Segment Start: Input
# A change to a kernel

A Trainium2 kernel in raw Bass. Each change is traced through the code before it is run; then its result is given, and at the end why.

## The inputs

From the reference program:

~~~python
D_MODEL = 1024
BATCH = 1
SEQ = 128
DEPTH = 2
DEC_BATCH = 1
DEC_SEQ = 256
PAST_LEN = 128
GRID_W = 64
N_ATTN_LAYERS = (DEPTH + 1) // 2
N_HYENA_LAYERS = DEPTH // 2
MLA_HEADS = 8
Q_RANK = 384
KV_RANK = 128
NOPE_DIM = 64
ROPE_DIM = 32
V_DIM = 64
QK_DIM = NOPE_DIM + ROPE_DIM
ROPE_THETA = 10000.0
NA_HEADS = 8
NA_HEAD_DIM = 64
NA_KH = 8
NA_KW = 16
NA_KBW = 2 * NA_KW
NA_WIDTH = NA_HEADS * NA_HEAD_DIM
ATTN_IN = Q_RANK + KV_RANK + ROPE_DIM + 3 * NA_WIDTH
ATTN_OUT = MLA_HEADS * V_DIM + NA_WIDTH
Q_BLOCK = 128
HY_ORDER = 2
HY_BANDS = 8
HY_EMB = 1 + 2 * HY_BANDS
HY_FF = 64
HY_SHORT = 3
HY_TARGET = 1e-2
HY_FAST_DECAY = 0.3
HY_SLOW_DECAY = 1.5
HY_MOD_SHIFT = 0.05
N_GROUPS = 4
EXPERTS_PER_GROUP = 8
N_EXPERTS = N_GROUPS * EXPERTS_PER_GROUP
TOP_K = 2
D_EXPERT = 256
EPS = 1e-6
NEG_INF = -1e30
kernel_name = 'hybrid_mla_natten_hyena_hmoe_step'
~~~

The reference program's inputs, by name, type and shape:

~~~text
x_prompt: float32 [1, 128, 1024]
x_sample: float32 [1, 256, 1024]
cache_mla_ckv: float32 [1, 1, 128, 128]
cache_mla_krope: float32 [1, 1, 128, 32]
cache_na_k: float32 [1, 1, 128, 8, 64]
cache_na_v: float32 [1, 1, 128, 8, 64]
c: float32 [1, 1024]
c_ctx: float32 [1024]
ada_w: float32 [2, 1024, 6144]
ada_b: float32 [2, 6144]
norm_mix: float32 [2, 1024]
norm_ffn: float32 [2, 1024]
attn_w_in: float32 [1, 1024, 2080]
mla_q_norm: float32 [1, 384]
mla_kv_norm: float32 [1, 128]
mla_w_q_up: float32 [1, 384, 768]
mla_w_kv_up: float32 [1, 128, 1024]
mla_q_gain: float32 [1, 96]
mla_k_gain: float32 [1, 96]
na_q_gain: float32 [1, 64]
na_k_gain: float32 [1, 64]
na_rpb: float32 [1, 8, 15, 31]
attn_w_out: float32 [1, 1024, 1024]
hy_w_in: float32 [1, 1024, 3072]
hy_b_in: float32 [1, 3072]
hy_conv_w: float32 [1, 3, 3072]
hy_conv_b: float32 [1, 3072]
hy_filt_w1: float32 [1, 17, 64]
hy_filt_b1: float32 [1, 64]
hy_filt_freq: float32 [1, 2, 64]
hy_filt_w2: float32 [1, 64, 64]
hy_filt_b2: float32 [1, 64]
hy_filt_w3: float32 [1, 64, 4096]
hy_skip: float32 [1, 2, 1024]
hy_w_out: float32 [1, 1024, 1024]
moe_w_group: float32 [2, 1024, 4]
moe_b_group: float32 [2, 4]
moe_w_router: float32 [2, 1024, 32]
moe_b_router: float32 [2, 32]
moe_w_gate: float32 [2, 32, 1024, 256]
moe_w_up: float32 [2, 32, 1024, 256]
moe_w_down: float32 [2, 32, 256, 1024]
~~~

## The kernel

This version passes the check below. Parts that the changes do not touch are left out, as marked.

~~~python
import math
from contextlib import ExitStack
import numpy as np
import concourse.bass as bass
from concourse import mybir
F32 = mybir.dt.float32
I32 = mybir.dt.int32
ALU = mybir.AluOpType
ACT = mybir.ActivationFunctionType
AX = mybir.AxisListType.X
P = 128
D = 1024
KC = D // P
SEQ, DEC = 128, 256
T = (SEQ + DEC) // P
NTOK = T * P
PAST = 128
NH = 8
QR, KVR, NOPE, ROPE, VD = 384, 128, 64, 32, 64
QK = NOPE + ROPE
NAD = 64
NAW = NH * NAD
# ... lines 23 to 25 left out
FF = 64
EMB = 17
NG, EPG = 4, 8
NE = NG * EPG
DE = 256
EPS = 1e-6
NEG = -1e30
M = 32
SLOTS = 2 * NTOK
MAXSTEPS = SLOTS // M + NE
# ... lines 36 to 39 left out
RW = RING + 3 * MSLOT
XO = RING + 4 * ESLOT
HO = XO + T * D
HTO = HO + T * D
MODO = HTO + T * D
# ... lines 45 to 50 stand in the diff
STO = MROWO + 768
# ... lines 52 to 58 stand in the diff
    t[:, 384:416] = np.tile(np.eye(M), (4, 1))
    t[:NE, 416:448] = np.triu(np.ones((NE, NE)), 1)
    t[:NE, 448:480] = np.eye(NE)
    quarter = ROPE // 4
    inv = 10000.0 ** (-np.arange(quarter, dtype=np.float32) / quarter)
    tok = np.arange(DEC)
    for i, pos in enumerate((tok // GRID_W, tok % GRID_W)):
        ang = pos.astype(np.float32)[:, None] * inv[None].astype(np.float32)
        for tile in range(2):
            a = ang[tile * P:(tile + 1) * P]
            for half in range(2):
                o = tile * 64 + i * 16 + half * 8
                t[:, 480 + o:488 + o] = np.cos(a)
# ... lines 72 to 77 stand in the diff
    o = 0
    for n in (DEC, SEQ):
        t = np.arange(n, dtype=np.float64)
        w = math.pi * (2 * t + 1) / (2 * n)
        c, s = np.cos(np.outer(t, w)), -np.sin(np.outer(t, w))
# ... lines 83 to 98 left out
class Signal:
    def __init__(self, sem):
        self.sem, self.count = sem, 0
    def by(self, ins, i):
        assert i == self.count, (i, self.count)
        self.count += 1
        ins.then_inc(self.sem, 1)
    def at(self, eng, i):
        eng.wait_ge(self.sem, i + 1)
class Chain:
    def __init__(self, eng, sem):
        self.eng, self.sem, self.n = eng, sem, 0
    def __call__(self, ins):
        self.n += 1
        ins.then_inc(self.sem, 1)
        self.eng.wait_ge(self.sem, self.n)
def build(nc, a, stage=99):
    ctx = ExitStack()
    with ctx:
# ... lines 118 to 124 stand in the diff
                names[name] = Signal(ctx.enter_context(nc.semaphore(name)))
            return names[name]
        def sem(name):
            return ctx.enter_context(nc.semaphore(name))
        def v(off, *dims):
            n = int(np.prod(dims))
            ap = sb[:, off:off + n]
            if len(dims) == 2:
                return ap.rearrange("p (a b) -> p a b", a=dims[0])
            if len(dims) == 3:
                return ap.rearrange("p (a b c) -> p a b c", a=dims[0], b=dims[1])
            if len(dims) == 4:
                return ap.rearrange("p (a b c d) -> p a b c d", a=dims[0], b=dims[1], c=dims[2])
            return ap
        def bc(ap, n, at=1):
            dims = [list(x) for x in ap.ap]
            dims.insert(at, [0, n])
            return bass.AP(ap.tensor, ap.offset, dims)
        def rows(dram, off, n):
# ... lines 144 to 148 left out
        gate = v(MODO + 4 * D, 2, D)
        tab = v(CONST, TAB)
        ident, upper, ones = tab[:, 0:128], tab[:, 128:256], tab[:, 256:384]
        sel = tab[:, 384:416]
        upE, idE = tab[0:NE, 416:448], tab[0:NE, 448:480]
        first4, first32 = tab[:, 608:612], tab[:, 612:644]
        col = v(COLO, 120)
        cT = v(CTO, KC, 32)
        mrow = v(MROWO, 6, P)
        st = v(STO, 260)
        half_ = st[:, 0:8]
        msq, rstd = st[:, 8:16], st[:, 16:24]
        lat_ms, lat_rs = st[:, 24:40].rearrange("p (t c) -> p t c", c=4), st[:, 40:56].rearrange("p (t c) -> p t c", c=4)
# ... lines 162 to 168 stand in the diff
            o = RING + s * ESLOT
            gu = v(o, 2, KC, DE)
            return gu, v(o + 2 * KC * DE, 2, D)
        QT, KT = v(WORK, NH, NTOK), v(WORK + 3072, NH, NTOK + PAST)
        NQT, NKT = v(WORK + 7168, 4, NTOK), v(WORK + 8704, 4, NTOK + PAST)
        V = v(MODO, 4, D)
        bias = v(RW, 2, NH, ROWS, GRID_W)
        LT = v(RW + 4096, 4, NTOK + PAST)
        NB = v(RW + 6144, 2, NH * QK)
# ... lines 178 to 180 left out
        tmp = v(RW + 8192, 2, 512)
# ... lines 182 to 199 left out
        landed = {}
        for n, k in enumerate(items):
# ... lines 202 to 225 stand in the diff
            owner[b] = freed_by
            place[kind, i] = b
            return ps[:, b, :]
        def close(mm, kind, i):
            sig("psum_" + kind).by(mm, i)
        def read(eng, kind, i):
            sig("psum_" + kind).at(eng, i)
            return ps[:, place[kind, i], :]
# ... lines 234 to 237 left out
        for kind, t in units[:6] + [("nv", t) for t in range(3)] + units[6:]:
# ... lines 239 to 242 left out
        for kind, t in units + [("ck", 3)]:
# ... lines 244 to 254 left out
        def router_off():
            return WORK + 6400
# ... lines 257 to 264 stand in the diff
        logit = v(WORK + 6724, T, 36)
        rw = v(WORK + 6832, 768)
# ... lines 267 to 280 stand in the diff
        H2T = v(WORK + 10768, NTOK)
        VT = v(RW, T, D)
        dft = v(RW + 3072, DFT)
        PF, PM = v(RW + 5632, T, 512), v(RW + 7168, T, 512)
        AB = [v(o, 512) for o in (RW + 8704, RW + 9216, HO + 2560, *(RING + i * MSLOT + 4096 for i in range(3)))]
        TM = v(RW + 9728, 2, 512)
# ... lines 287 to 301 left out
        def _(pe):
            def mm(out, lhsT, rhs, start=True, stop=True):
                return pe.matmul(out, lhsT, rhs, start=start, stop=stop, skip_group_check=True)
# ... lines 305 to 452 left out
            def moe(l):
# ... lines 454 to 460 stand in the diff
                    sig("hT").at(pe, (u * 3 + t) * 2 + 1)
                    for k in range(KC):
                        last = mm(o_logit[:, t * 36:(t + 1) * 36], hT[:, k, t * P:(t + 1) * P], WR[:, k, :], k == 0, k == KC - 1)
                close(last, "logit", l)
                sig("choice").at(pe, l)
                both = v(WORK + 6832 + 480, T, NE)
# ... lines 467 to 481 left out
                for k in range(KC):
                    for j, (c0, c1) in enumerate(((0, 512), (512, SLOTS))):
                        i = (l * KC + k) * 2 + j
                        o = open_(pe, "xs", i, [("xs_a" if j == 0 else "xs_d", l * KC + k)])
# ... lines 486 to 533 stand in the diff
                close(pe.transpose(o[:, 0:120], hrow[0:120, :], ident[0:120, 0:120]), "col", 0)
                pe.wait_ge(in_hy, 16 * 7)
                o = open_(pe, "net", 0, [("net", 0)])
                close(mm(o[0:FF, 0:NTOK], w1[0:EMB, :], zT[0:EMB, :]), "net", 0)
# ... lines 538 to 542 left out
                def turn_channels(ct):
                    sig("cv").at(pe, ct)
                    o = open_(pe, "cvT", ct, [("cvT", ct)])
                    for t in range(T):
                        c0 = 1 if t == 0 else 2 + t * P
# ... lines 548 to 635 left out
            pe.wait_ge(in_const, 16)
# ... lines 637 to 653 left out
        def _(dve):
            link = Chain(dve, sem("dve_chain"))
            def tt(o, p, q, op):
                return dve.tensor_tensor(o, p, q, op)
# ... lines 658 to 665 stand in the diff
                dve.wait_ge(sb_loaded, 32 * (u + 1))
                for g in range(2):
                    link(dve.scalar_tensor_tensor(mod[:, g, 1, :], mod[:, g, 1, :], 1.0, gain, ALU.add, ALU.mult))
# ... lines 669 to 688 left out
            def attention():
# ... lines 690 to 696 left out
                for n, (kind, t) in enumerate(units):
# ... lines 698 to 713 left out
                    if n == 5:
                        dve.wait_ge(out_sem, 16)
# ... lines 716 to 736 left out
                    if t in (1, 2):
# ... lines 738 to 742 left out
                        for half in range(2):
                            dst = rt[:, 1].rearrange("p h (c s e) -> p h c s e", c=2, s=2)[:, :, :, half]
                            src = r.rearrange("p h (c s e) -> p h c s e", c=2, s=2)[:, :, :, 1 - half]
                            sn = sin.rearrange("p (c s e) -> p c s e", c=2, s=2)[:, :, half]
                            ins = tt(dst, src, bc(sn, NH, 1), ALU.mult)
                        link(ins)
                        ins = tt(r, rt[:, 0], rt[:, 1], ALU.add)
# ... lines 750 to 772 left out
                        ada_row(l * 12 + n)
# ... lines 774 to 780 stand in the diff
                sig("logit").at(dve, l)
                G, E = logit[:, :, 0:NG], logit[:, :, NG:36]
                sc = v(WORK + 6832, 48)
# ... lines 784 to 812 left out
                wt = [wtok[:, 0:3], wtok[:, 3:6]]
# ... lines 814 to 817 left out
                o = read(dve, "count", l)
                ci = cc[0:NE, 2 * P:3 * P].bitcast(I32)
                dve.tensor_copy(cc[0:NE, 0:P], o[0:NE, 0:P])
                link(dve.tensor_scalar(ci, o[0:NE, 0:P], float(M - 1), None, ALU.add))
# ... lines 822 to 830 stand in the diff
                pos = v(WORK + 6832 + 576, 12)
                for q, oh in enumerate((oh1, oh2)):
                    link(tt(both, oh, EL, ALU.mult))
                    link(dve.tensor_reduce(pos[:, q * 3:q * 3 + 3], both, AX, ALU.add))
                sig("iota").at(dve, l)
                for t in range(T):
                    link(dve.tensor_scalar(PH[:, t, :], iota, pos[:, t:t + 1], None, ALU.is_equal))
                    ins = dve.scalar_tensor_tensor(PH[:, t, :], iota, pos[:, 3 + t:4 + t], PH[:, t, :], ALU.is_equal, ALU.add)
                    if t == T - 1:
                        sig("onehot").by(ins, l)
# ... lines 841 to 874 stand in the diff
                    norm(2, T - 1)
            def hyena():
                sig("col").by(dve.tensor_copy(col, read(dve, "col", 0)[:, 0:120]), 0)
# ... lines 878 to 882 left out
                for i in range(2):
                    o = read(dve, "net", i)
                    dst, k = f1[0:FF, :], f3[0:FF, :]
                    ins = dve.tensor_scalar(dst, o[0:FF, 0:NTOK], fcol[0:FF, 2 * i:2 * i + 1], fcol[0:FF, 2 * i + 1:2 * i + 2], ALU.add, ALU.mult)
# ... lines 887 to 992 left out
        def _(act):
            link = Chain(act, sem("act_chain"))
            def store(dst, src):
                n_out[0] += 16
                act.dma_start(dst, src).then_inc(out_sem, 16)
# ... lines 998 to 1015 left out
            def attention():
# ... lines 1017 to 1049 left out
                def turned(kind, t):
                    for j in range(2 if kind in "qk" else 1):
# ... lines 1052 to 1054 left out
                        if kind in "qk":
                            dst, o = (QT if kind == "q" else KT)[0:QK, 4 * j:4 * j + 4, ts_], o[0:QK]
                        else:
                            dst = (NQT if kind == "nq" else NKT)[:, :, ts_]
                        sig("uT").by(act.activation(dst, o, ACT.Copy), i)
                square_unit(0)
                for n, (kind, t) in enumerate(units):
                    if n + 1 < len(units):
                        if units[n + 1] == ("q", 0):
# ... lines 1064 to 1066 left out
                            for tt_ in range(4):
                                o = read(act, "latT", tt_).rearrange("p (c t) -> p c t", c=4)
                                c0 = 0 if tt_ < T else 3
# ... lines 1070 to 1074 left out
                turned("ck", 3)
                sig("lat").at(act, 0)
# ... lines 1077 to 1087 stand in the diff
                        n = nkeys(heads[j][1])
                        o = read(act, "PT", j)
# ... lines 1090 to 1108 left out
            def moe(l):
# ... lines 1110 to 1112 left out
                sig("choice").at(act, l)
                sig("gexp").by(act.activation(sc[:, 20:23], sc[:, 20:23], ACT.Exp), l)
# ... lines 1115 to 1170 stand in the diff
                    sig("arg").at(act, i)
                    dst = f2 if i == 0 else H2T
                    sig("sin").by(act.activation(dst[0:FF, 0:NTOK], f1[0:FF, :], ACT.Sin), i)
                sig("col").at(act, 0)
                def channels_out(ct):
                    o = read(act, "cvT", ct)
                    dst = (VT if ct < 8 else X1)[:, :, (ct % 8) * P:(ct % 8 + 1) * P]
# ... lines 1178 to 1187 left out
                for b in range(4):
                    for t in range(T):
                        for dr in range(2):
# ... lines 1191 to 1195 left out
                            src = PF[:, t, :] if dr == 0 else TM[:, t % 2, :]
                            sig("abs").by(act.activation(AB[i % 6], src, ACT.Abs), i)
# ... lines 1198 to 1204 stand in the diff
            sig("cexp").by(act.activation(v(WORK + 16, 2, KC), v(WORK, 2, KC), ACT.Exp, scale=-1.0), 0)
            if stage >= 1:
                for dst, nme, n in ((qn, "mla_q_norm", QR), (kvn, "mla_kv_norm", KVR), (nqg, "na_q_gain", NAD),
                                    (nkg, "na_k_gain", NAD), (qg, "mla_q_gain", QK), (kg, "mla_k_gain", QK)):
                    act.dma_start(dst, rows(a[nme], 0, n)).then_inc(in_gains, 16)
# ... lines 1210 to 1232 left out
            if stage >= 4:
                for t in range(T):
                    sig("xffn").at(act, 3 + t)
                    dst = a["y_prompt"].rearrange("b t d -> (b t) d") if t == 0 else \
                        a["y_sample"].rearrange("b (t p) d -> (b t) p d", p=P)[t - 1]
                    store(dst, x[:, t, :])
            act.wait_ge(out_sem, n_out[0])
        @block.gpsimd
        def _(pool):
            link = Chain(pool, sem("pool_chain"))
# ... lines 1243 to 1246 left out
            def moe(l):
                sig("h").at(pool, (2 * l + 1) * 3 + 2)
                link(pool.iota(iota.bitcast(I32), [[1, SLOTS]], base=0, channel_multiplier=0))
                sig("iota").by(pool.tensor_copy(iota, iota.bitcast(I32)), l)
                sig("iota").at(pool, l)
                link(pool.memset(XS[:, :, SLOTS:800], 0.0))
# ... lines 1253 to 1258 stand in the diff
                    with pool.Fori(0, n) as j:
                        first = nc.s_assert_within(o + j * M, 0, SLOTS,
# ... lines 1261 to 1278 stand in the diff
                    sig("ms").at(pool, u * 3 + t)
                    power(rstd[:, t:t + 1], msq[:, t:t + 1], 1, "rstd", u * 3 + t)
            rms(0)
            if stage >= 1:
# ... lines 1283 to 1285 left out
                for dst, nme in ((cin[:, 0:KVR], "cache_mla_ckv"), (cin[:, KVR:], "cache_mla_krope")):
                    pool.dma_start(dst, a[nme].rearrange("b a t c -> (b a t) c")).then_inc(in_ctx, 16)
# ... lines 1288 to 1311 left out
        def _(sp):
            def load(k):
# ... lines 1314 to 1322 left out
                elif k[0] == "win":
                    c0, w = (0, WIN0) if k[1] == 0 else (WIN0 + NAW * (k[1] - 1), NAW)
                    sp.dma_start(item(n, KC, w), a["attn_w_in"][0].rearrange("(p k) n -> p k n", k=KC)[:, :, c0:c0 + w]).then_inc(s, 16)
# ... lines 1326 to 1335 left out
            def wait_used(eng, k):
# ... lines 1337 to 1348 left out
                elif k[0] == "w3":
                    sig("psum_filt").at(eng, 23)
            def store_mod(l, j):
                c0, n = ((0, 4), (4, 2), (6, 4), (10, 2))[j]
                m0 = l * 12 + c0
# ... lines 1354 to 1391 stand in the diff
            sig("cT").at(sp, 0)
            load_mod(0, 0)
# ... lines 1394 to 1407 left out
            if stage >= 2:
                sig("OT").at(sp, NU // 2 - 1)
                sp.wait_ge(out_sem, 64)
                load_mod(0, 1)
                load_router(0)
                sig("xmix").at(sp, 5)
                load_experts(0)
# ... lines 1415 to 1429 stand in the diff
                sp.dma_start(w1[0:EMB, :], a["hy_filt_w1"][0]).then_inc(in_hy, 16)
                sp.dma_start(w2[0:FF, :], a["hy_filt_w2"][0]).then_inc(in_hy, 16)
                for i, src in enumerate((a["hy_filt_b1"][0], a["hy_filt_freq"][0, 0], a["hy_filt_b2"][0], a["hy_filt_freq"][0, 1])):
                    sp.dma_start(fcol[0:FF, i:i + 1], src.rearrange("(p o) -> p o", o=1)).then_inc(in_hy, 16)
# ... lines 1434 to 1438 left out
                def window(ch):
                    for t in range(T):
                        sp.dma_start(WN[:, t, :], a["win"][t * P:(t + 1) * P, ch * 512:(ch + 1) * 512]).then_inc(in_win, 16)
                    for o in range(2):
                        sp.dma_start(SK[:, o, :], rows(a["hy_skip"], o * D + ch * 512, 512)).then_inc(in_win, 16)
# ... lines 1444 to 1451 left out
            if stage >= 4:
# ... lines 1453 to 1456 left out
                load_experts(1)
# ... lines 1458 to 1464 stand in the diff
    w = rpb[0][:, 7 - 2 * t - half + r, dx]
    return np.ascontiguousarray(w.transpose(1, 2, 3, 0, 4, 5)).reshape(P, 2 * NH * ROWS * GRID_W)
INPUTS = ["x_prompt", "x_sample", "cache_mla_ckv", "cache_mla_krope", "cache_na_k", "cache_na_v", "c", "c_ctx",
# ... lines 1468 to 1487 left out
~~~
Segment End: Input
§ **Aim of the task**:
If a line of the records above holds the word "mybir", show it.

§ **Exercise output**:
from concourse import mybir
F32 = mybir.dt.float32
I32 = mybir.dt.int32
ALU = mybir.AluOpType
ACT = mybir.ActivationFunctionType
AX = mybir.AxisListType.X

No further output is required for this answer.